━━━ Data under study ━━━

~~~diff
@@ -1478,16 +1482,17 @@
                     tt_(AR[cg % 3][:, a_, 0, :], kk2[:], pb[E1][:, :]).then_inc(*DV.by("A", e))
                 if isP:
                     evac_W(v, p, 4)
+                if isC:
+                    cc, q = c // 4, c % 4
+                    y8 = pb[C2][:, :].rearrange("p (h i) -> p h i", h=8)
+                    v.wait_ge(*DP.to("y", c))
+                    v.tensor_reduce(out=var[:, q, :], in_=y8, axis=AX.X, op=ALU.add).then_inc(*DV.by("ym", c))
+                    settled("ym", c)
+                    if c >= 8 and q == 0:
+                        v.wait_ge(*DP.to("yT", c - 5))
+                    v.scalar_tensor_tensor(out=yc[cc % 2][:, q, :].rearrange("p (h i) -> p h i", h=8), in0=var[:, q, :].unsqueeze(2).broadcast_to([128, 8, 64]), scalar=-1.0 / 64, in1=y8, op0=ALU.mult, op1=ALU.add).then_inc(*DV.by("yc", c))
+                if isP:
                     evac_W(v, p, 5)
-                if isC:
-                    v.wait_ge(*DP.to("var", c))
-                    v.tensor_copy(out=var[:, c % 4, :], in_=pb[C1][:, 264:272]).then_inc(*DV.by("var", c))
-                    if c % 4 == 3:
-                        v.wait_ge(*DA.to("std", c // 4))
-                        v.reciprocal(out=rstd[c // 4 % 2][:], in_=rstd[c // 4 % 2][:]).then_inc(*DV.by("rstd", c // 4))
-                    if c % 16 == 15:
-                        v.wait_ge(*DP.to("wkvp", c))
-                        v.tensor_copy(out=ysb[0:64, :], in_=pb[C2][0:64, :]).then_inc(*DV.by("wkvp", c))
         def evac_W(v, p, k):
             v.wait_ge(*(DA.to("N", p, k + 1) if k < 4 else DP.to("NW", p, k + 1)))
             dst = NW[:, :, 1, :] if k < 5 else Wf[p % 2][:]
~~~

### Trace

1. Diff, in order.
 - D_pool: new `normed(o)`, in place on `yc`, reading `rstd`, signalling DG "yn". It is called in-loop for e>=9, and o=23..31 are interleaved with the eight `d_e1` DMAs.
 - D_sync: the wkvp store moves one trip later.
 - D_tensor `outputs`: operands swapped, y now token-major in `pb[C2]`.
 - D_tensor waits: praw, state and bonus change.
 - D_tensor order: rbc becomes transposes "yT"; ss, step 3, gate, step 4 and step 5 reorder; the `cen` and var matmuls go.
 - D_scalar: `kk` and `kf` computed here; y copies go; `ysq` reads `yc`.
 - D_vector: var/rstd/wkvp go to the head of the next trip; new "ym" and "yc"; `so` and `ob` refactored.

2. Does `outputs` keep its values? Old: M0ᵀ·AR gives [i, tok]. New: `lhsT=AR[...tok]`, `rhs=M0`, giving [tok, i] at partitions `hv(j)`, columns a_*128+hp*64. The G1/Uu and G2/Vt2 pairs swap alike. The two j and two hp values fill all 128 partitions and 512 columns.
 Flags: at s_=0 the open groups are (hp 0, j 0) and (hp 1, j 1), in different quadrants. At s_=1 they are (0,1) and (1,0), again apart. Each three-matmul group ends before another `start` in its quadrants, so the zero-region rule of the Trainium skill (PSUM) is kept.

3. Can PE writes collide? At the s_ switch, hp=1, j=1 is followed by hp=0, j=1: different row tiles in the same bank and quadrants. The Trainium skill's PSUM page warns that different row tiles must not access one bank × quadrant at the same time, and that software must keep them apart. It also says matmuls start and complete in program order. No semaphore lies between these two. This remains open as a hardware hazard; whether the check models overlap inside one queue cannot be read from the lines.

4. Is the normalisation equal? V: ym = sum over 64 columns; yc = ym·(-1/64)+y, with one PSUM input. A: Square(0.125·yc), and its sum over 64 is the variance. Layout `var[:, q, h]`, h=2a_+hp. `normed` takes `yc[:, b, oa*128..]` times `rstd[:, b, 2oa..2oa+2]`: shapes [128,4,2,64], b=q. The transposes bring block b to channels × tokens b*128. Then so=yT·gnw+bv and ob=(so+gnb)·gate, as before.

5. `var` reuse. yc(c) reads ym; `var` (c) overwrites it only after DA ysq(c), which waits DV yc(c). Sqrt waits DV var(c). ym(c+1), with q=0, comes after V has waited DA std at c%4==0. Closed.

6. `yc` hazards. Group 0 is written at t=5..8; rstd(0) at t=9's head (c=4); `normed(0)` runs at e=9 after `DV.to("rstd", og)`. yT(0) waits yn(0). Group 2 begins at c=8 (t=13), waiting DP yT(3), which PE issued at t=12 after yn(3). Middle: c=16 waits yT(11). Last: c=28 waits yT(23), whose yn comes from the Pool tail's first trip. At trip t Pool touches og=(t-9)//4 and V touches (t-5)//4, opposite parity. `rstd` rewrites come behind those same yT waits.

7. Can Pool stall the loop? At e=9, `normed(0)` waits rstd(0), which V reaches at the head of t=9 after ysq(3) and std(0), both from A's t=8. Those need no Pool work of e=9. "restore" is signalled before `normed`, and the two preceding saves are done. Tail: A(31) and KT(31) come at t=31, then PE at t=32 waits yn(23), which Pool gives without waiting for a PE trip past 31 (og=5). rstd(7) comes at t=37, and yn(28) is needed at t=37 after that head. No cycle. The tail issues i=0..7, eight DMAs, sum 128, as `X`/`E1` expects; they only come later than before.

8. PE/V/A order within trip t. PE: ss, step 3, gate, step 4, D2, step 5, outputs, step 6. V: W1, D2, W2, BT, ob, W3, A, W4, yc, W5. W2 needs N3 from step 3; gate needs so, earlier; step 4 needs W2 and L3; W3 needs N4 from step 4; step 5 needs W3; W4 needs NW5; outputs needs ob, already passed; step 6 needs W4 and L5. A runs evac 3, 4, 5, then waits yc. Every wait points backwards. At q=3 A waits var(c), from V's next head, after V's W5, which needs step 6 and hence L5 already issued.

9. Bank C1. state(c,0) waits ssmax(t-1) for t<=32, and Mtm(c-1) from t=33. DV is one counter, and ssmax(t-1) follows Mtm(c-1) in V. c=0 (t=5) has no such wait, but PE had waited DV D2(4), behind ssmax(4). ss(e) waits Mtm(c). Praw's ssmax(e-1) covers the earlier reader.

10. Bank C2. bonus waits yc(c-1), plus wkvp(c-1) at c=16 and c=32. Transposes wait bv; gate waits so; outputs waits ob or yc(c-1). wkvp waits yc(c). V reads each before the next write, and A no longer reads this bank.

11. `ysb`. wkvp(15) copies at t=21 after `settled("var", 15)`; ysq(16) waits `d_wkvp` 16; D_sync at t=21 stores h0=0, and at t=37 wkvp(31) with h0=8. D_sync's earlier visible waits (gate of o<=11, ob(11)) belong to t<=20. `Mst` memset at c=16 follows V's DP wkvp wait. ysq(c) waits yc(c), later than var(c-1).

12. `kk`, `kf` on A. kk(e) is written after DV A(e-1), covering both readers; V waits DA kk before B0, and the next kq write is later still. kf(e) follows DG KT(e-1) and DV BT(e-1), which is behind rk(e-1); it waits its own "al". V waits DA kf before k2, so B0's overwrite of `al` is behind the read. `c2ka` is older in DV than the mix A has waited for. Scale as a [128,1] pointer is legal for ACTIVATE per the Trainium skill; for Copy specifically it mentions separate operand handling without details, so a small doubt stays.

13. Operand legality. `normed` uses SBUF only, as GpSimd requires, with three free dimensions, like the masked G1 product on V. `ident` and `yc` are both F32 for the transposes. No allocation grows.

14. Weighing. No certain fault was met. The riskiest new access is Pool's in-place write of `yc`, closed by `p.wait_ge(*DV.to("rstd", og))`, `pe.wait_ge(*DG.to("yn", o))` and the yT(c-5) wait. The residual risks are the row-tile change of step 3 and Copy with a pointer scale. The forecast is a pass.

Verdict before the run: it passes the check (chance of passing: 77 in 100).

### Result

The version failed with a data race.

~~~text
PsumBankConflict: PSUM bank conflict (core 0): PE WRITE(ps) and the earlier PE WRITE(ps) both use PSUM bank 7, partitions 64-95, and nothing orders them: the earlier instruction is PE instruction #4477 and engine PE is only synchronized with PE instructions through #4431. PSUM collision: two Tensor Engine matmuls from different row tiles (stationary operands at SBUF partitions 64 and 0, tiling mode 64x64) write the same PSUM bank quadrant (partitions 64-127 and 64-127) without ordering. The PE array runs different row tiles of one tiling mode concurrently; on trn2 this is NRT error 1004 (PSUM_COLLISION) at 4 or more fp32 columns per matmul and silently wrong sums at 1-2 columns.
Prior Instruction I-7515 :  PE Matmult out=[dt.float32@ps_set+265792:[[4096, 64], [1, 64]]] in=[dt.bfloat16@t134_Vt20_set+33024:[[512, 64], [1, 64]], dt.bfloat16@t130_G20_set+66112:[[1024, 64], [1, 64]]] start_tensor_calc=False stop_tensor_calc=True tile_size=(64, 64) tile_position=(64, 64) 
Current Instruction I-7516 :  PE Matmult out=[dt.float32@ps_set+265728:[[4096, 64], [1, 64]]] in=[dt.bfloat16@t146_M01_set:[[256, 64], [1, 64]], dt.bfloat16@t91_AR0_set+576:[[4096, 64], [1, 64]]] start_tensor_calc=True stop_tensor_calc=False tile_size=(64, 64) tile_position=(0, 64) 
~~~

━━━
━━━ Data under study ━━━

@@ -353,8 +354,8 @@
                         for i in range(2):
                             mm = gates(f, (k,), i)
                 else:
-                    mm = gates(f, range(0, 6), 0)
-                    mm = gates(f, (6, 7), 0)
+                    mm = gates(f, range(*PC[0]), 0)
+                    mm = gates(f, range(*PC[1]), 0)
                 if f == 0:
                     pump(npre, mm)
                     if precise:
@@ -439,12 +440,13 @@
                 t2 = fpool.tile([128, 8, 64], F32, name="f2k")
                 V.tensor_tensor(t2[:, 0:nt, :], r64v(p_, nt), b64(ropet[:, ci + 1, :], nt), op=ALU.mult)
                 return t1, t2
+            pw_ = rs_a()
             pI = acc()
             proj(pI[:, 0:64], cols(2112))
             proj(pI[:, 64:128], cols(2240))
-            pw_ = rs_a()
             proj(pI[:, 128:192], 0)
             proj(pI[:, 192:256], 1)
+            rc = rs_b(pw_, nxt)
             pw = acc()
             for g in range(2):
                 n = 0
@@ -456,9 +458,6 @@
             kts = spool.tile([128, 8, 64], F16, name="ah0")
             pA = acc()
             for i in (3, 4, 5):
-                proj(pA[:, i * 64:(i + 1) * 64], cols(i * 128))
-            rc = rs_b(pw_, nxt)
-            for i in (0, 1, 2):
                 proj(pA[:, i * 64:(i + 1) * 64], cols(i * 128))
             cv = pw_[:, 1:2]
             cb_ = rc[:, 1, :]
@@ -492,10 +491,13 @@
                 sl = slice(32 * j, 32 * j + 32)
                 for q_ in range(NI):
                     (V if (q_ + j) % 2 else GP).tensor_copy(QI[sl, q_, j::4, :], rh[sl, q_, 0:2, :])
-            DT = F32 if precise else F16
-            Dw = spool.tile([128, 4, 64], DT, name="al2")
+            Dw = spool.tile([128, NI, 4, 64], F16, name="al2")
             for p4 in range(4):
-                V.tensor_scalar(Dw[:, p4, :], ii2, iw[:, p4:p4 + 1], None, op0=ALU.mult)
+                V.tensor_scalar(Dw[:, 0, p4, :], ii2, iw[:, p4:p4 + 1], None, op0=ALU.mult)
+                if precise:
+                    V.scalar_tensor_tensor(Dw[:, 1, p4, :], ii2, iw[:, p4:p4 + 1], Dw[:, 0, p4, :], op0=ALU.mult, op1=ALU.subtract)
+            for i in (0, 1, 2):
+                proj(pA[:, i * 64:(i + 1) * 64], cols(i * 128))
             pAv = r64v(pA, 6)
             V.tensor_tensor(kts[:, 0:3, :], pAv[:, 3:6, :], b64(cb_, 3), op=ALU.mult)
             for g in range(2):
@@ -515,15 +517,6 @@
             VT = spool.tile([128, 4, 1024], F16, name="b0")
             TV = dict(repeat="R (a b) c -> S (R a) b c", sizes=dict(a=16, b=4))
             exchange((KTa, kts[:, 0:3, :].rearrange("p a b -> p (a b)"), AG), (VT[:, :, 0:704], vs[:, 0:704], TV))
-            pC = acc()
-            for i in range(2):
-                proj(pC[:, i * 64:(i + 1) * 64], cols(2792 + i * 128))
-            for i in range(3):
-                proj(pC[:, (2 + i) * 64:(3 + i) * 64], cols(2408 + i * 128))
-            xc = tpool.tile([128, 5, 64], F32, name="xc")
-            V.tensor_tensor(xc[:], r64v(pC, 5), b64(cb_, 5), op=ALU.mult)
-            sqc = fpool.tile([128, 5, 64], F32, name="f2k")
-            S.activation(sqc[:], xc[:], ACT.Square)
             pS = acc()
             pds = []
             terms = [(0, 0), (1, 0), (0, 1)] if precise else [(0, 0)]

━━━

* Exercise description: Among the lines of the listing above, which ones contain the word "bonus"? Show them.

* Response to the exercise:
 - D_tensor waits: praw, state and bonus change.
10. Bank C2. bonus waits yc(c-1), plus wkvp(c-1) at c=16 and c=32. Transposes wait bv; gate waits so; outputs waits ob or yc(c-1). wkvp waits yc(c). V reads each before the next write, and A no longer reads this bank.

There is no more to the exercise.